Record excerpts section start

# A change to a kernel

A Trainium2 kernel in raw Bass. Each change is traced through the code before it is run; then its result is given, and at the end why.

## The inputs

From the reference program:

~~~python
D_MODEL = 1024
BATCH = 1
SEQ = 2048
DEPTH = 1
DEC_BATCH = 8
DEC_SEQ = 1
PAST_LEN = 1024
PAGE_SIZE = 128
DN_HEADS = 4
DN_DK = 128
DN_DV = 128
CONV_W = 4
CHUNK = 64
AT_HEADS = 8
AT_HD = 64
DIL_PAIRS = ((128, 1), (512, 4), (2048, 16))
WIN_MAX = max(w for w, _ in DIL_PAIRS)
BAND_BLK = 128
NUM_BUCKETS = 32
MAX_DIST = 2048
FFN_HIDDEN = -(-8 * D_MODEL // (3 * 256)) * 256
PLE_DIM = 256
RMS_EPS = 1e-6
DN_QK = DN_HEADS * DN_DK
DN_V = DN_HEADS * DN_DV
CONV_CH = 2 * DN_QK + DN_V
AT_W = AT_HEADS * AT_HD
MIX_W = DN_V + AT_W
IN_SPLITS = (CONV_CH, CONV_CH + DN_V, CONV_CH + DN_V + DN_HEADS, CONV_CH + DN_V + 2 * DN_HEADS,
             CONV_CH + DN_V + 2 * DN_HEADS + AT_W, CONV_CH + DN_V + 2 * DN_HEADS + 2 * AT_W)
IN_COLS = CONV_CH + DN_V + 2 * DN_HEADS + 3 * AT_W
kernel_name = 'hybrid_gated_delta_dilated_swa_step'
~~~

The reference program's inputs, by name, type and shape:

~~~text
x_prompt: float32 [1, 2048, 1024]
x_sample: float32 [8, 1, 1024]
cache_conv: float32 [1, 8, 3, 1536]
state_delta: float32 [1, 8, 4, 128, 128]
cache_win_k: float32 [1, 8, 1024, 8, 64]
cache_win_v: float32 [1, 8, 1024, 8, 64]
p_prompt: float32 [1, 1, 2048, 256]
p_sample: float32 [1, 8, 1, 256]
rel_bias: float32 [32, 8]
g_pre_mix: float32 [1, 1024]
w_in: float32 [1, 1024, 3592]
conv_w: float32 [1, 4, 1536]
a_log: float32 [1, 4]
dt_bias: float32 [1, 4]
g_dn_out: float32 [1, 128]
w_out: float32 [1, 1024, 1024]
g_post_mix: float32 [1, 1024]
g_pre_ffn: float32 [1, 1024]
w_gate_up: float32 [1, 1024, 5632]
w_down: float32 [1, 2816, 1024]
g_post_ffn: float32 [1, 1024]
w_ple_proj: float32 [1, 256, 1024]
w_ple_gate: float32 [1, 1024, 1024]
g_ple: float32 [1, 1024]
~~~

Record excerpts section end
Record excerpts section start

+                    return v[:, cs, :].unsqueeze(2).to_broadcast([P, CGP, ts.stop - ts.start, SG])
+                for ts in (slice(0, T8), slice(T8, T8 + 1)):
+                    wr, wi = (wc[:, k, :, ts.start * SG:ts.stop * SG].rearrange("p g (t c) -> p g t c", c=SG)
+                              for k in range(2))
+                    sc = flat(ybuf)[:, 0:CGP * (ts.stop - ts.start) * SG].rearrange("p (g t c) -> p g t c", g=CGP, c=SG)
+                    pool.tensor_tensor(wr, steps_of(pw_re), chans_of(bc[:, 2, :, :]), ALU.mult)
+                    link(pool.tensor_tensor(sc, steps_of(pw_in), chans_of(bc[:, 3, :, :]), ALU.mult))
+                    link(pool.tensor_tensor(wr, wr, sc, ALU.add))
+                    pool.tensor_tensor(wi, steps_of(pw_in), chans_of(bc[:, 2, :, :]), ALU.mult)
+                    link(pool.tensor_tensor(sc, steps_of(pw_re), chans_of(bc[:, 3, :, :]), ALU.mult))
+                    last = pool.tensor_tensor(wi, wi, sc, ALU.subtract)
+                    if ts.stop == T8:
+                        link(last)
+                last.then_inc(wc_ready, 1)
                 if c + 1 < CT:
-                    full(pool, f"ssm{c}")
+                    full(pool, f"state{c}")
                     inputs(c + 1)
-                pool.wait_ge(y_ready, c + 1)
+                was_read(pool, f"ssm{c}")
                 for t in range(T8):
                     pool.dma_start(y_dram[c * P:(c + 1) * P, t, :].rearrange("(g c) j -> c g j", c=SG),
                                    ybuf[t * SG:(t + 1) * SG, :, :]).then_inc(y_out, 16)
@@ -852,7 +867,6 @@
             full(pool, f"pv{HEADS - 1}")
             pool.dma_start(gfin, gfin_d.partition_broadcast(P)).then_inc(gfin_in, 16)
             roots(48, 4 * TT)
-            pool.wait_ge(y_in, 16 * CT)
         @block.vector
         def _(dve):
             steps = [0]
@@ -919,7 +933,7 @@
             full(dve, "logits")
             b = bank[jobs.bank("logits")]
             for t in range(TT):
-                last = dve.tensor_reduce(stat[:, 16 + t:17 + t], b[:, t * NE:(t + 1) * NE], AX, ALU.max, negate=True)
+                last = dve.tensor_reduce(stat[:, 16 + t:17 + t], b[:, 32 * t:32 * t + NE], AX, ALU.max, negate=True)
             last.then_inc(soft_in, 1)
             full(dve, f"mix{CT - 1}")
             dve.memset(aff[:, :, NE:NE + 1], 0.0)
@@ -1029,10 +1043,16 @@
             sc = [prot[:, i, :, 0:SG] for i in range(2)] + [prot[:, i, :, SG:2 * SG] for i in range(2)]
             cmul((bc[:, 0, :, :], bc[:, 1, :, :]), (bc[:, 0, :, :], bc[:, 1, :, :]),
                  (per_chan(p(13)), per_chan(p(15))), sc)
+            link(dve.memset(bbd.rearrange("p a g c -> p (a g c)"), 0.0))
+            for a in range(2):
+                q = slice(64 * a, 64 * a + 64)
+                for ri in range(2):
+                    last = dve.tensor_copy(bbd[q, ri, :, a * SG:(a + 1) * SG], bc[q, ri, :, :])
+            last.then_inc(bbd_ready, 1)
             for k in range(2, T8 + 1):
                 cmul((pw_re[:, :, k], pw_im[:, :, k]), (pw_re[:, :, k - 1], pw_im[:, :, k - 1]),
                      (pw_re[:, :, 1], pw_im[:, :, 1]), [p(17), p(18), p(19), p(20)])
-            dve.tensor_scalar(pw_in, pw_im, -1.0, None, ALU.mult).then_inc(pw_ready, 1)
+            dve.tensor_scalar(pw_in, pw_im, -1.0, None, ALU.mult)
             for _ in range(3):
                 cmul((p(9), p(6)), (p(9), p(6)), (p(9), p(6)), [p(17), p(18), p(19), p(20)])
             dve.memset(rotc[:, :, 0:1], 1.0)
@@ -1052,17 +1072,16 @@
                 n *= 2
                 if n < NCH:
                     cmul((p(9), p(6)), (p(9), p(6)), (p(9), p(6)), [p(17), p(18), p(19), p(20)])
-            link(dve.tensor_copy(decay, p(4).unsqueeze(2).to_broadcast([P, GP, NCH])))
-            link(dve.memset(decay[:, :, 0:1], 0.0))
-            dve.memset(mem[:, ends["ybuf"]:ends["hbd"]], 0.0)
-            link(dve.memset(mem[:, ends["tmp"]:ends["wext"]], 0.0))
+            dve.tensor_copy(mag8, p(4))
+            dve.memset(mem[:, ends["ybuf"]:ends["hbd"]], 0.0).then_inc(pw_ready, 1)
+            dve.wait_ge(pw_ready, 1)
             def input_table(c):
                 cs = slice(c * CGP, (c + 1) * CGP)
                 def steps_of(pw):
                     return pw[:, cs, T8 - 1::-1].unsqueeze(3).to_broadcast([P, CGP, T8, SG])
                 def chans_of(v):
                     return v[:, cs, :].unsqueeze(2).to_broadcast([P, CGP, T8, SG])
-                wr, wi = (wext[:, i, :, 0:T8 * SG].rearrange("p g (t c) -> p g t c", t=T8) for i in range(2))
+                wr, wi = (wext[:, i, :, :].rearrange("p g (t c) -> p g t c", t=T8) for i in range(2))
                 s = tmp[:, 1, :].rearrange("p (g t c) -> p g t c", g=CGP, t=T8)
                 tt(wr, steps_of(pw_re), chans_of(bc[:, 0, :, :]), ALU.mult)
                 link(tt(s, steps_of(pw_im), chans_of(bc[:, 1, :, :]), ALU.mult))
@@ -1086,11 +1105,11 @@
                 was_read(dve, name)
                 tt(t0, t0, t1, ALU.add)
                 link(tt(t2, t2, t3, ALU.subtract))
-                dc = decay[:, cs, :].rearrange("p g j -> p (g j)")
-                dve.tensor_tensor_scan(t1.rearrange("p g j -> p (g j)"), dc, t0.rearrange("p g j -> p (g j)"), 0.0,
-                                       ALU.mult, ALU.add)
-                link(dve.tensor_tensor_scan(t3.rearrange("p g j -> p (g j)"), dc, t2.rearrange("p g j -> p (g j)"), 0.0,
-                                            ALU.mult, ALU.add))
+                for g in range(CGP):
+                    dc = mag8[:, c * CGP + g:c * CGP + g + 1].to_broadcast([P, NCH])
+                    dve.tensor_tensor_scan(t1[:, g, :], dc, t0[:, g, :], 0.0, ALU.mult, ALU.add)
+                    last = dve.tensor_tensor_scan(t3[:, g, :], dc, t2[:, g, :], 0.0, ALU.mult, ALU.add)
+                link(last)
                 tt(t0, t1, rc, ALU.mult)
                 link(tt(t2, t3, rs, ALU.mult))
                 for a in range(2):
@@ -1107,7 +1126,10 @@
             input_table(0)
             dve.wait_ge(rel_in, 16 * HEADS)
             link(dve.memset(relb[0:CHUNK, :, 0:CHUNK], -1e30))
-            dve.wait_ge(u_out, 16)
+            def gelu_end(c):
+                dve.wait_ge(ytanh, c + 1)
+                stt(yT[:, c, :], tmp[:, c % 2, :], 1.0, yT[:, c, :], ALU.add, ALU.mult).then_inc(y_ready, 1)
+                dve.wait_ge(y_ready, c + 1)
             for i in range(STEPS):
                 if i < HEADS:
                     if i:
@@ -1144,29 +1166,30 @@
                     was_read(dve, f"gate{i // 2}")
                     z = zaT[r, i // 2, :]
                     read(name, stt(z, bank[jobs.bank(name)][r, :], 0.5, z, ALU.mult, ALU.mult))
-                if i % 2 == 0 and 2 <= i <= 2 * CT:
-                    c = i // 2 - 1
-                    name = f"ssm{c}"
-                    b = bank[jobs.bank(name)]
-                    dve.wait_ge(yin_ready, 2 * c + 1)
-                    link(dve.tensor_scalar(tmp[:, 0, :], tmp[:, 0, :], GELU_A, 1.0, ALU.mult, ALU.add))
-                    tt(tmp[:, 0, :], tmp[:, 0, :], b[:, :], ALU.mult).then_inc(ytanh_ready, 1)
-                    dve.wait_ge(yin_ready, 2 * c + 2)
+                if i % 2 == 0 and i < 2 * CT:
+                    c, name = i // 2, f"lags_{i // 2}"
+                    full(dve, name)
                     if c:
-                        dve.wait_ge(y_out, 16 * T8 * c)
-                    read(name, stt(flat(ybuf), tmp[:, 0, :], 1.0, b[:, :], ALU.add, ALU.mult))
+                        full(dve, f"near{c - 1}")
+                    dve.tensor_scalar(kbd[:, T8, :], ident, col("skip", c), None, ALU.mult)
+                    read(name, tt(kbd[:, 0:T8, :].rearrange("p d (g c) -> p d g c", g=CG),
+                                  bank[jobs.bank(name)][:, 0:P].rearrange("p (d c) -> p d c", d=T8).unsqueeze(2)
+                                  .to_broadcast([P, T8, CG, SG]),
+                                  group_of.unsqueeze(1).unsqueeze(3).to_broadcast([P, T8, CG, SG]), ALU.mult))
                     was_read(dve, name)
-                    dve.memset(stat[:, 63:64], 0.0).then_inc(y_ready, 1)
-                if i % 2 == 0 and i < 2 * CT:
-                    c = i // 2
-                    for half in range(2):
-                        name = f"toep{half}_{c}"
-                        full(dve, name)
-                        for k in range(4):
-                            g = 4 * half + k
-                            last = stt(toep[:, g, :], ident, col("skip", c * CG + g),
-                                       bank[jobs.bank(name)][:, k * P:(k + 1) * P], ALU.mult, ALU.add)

Record excerpts section end
Record excerpts section start

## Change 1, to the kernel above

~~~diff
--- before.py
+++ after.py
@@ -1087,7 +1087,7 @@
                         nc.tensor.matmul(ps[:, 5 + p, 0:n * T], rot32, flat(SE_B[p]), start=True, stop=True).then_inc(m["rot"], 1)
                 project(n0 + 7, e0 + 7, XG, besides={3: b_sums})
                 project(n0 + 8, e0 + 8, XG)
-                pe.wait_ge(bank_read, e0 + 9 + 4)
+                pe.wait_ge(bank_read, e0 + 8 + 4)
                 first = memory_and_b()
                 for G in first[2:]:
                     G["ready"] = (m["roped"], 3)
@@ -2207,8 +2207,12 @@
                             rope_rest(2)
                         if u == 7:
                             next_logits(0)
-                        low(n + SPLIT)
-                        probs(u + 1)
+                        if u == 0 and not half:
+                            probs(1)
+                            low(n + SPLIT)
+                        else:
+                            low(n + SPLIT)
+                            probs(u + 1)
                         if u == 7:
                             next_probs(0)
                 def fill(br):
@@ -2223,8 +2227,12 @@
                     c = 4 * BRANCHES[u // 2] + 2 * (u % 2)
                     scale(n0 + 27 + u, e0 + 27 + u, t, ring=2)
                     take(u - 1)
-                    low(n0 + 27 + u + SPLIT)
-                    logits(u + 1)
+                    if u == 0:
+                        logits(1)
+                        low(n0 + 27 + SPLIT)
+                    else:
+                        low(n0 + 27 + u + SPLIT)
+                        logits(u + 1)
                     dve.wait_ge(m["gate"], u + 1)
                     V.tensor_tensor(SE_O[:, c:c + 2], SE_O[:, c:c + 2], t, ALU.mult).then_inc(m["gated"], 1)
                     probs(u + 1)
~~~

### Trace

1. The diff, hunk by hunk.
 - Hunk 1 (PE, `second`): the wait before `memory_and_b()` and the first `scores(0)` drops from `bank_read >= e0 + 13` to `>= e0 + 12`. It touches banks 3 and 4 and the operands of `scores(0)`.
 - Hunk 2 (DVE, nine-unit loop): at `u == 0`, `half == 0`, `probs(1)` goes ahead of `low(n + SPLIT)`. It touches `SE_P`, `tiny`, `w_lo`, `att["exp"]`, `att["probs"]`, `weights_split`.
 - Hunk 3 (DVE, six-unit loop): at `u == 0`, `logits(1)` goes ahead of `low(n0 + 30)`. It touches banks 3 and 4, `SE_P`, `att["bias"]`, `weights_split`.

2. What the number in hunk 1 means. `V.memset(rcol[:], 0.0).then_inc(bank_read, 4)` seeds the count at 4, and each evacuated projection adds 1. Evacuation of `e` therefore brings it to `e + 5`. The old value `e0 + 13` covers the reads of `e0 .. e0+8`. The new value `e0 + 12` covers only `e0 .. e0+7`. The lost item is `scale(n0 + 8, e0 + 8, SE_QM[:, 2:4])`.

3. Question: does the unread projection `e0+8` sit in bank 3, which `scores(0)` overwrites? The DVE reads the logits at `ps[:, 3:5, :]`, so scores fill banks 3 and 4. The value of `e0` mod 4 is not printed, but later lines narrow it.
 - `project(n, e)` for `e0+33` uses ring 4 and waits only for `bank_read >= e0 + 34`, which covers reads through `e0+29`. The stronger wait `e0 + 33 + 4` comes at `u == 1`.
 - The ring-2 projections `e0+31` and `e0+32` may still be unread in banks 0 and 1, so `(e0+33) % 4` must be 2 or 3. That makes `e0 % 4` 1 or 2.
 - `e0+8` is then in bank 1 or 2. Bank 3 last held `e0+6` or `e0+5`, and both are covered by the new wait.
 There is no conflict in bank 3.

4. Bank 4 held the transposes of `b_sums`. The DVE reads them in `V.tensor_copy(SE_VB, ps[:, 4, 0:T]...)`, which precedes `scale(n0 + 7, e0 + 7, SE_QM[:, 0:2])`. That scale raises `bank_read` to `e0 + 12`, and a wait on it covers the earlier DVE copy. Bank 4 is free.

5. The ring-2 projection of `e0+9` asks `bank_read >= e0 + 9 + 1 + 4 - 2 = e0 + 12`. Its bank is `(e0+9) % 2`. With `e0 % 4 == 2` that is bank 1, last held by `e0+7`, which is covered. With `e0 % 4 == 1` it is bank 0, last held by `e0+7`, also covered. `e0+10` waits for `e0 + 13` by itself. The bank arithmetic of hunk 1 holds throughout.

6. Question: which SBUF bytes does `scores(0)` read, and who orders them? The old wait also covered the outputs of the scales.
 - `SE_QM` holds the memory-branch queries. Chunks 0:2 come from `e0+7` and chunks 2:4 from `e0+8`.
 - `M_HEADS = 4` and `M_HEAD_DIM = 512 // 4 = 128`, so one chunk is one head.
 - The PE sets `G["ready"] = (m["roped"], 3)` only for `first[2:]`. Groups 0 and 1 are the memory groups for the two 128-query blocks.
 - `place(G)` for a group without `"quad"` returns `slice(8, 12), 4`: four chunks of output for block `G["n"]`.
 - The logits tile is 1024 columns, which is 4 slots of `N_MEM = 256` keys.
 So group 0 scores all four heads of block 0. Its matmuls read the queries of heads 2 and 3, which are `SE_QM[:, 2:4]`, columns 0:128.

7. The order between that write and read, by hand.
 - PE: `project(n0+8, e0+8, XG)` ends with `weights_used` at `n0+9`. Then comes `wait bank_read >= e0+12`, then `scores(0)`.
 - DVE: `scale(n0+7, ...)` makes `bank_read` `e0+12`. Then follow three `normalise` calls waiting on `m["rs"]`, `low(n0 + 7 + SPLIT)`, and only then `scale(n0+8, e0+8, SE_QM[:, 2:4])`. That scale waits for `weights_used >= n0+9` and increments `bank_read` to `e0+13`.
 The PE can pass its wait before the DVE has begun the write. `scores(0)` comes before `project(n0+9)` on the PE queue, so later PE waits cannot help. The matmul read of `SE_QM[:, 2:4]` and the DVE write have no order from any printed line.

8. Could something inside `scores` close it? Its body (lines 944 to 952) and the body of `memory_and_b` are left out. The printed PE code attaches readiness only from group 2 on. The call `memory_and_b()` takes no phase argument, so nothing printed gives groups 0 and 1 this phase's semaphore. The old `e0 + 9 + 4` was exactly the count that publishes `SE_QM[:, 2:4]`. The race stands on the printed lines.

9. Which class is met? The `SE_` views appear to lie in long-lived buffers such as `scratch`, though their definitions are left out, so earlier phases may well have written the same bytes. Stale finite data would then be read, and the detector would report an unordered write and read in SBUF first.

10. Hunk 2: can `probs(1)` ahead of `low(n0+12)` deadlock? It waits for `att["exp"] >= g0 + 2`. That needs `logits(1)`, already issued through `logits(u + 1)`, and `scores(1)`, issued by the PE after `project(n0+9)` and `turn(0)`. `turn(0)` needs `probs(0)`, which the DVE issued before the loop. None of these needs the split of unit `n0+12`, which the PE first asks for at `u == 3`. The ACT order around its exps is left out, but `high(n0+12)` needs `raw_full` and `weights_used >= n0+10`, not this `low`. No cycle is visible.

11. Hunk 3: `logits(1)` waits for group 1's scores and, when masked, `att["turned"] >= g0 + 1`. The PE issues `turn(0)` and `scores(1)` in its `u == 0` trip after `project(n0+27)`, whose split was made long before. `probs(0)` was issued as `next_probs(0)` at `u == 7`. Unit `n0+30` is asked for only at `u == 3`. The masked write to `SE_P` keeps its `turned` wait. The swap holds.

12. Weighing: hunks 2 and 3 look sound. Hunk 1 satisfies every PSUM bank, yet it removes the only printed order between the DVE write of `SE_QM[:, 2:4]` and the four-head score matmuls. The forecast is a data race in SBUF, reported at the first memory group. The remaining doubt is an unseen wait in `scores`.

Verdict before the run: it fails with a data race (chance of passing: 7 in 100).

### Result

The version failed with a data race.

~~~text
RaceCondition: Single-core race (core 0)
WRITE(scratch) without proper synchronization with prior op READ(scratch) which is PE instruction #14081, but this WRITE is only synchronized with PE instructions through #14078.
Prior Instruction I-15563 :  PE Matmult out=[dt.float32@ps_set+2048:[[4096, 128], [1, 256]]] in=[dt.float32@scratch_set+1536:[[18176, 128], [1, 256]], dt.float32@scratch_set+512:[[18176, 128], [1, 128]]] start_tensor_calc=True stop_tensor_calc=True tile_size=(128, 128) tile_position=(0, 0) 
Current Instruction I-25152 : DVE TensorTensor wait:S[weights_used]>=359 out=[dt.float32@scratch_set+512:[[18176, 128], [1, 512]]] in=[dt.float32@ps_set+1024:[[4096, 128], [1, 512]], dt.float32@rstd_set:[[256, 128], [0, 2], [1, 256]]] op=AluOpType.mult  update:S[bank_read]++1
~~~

Record excerpts section end

● **What to produce**: Search the listing above for the string "without" and copy each line that has it.

● **The completed task**:
 - `place(G)` for a group without `"quad"` returns `slice(8, 12), 4`: four chunks of output for block `G["n"]`.
WRITE(scratch) without proper synchronization with prior op READ(scratch) which is PE instruction #14081, but this WRITE is only synchronized with PE instructions through #14078.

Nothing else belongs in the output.